Materials provided>
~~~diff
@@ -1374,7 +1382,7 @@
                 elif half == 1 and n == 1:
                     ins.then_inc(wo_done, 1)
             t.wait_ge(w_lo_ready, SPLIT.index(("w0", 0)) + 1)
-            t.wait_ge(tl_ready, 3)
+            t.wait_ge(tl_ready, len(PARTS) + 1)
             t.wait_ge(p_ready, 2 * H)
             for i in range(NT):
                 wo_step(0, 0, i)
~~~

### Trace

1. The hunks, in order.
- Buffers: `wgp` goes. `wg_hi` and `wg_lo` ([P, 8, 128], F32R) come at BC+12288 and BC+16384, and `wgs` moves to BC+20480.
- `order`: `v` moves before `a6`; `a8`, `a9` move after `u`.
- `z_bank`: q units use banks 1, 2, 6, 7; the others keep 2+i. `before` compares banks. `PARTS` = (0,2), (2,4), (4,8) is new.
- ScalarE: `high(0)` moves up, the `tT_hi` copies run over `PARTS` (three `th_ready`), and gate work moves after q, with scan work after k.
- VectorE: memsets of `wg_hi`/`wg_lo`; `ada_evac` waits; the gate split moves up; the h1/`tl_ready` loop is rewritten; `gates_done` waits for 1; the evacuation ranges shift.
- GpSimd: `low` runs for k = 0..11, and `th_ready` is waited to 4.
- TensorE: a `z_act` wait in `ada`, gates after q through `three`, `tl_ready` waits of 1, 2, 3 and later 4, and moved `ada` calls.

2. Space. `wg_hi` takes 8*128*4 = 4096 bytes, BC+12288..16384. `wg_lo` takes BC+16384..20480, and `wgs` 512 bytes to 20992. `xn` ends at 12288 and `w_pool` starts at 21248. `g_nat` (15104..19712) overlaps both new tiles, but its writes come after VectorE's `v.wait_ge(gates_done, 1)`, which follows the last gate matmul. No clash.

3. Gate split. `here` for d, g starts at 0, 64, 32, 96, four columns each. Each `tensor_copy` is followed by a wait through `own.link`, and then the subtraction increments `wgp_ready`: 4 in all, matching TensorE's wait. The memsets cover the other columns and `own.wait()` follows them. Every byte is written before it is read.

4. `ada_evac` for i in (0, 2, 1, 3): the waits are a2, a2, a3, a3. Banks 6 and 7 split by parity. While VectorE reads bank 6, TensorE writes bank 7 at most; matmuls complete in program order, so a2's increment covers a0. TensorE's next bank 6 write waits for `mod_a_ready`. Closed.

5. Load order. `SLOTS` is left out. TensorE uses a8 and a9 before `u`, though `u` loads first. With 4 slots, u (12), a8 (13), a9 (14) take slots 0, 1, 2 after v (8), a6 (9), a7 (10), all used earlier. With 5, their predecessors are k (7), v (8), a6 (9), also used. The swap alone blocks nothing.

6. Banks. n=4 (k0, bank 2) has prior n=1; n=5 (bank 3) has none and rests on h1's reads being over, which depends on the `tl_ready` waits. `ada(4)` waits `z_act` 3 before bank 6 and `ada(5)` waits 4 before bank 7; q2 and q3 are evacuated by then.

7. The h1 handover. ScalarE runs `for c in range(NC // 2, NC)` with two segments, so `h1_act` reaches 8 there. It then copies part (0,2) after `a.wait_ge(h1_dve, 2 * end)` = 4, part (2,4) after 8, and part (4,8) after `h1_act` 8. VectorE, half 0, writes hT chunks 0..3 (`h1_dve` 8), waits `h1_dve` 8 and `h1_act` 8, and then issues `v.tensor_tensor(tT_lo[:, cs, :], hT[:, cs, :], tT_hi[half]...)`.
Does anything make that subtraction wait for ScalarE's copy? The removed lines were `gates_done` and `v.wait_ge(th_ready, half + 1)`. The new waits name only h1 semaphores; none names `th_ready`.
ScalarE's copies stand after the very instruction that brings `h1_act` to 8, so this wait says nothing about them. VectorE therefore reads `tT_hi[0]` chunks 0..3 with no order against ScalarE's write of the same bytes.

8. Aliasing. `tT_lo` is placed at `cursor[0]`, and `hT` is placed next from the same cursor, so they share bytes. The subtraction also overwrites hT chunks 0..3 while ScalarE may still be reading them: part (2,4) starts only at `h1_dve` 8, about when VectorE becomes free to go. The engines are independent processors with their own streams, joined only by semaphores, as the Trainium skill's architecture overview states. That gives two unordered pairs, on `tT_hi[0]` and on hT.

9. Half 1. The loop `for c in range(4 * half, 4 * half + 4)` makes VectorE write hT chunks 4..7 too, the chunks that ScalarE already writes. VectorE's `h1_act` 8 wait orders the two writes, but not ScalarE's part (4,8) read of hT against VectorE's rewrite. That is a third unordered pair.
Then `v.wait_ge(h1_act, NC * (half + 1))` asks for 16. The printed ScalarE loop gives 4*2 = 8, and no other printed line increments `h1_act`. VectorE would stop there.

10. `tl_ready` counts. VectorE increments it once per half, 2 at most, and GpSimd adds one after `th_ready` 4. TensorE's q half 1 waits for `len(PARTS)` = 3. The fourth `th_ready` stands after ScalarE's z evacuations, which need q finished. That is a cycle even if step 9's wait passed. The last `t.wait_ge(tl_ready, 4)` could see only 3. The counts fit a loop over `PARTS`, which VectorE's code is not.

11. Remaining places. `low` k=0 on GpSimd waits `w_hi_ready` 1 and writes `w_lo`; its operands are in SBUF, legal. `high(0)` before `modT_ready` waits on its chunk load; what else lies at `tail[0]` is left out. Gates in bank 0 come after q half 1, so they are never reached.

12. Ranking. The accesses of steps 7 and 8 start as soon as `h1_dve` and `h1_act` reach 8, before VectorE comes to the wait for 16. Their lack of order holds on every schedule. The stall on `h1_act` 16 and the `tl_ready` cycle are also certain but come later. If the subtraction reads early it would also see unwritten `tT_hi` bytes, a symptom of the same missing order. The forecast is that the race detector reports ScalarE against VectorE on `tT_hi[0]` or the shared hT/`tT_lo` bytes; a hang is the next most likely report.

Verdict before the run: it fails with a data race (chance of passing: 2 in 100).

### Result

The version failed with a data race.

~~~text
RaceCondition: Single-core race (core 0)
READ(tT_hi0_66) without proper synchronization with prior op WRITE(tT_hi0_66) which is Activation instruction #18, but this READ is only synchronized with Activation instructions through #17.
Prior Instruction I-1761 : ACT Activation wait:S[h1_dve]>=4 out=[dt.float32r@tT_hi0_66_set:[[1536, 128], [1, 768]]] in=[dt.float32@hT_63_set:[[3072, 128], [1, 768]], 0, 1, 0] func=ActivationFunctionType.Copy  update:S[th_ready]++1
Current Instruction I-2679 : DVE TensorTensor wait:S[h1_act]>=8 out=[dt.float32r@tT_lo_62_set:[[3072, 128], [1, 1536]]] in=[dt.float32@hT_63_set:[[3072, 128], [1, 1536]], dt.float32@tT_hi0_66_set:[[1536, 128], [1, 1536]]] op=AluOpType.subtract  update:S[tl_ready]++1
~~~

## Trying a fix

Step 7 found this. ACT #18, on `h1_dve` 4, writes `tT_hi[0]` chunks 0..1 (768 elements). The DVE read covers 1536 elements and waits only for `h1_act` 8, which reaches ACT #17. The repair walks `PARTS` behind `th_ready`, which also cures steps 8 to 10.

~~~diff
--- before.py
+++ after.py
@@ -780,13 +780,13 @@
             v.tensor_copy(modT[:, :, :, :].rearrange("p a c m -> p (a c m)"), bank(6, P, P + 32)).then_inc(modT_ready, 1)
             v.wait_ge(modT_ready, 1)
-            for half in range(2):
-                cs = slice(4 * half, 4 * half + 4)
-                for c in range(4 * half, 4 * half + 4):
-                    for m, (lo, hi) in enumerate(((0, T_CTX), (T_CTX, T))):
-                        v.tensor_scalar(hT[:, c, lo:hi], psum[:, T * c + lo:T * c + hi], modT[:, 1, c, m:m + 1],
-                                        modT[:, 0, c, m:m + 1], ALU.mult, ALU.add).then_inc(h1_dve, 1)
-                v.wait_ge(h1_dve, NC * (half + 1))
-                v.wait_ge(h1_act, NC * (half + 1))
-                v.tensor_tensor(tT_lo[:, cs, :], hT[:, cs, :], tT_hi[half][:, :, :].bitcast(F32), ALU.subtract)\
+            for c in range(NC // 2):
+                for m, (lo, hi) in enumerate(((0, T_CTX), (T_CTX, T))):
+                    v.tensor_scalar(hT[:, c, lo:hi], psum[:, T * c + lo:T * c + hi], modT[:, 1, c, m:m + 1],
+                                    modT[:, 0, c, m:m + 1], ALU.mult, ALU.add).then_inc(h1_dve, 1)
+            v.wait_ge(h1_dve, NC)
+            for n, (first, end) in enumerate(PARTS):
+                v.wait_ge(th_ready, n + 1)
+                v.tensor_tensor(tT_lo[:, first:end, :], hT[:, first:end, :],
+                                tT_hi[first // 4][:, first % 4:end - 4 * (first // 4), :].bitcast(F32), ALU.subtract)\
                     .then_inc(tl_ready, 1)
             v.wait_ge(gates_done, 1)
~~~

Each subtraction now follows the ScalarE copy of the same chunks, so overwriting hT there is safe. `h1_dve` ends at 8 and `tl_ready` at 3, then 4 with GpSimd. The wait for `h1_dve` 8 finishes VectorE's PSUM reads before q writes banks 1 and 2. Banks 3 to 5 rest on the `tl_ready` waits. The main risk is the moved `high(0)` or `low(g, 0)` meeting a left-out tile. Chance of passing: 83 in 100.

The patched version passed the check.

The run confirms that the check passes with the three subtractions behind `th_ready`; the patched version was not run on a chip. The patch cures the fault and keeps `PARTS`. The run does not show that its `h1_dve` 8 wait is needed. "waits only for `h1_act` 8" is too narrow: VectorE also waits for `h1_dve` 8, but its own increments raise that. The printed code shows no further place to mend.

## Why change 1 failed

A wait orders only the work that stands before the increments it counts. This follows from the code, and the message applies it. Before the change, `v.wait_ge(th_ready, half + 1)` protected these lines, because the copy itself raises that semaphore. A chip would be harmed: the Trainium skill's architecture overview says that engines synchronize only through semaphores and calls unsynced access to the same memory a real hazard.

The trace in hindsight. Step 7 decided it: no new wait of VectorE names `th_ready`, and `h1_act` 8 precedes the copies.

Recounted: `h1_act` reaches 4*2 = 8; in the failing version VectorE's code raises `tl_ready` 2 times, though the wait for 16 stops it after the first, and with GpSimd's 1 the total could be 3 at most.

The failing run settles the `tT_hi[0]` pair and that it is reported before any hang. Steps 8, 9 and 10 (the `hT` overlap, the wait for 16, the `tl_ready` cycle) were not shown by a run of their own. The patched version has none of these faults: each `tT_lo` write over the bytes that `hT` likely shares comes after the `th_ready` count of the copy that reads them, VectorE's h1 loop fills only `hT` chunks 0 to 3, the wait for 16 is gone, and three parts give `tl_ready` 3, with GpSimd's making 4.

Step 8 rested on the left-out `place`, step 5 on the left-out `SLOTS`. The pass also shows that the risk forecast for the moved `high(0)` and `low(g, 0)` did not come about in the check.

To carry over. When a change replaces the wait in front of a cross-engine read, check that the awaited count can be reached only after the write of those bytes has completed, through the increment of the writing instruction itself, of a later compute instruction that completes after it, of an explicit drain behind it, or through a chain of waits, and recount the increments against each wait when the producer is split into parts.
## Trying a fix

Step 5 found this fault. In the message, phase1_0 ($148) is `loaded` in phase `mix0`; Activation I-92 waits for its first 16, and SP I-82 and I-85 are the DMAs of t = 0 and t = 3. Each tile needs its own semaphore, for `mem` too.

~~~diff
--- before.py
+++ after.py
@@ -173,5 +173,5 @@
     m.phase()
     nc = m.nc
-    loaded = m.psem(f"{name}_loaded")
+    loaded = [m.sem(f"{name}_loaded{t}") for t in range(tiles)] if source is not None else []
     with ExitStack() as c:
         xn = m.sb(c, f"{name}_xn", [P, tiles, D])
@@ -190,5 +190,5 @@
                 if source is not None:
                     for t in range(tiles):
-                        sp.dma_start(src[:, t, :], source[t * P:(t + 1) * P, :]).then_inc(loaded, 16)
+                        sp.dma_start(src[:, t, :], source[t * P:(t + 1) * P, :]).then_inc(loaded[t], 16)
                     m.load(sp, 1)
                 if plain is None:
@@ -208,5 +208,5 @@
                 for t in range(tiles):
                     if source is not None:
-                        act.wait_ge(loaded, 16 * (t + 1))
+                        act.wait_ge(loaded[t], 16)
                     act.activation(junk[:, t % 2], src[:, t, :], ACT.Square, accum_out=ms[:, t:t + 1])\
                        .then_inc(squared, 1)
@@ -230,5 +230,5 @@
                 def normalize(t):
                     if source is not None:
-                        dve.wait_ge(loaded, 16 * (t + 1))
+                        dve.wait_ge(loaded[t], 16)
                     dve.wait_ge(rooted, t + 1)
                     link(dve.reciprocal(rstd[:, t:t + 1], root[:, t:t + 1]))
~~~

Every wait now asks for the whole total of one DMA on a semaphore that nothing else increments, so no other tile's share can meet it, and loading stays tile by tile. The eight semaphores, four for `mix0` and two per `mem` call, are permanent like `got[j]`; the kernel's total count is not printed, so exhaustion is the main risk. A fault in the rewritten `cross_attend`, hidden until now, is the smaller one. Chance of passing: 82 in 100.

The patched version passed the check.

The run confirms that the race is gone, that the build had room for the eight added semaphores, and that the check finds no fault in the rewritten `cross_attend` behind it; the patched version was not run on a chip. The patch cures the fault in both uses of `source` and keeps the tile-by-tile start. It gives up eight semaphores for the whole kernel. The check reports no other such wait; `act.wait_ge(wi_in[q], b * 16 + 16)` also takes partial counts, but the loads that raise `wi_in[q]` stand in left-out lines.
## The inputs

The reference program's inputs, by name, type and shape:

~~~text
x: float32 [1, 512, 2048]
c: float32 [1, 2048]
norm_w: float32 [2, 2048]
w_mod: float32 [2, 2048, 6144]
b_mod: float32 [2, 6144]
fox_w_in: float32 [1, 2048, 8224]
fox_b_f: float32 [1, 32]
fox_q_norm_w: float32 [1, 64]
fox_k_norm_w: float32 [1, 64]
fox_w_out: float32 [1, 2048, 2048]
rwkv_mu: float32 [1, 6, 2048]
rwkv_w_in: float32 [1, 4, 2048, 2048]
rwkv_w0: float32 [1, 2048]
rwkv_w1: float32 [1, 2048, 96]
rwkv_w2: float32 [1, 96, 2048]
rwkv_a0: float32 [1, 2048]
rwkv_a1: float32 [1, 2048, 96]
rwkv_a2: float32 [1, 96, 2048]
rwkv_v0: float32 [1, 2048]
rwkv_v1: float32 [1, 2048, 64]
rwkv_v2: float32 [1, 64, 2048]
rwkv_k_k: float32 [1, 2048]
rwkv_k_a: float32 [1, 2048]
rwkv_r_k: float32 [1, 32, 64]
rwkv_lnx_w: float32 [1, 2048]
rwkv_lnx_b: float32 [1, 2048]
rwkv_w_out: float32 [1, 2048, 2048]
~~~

Exercise description> Line count for "unordered": state how many lines of the records contain it, and give only the number.

Result for this task> 2